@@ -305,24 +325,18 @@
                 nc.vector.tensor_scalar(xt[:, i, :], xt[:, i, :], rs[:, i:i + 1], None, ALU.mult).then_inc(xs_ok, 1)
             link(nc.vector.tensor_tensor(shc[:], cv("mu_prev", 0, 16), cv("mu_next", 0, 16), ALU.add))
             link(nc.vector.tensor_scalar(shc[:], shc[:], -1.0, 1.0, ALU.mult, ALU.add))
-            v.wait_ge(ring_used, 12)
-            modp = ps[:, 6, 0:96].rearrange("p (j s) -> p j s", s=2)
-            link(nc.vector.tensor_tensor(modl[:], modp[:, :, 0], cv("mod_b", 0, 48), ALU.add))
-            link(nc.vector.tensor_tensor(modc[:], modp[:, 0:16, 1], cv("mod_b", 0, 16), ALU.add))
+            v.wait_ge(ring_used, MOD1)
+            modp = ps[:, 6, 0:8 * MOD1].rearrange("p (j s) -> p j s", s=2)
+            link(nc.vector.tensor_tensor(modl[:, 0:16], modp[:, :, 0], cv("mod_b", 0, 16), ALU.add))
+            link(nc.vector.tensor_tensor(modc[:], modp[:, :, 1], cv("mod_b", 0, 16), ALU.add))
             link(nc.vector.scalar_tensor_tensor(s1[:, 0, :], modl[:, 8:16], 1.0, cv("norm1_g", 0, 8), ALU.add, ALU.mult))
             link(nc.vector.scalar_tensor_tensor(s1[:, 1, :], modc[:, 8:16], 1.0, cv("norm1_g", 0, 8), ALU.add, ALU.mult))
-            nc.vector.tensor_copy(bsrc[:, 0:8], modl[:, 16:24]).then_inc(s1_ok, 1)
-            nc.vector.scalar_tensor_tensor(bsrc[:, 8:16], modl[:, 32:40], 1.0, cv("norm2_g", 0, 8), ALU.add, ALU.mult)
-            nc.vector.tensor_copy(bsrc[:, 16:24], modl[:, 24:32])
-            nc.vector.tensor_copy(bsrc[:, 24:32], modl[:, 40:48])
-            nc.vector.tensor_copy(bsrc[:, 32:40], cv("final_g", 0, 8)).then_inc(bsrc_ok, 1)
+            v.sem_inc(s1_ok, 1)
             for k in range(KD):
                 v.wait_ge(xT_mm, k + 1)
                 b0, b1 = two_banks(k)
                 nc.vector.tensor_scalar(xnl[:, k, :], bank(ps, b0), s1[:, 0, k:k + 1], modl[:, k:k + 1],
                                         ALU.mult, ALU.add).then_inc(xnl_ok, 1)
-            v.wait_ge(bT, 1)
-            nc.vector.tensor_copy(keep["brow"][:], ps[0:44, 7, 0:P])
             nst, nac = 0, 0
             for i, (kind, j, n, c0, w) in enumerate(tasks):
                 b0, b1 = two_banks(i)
━━━━
From the records above, transcribe exactly the run of lines that opens with the line holding "modl[:, 16:24]).then_inc(s1_ok, 1)" and closes with the line holding "16:24], modl[:, 24:32])", both included.

-- COMPLETED TASK --
-            nc.vector.tensor_copy(bsrc[:, 0:8], modl[:, 16:24]).then_inc(s1_ok, 1)
-            nc.vector.scalar_tensor_tensor(bsrc[:, 8:16], modl[:, 32:40], 1.0, cv("norm2_g", 0, 8), ALU.add, ALU.mult)
-            nc.vector.tensor_copy(bsrc[:, 16:24], modl[:, 24:32])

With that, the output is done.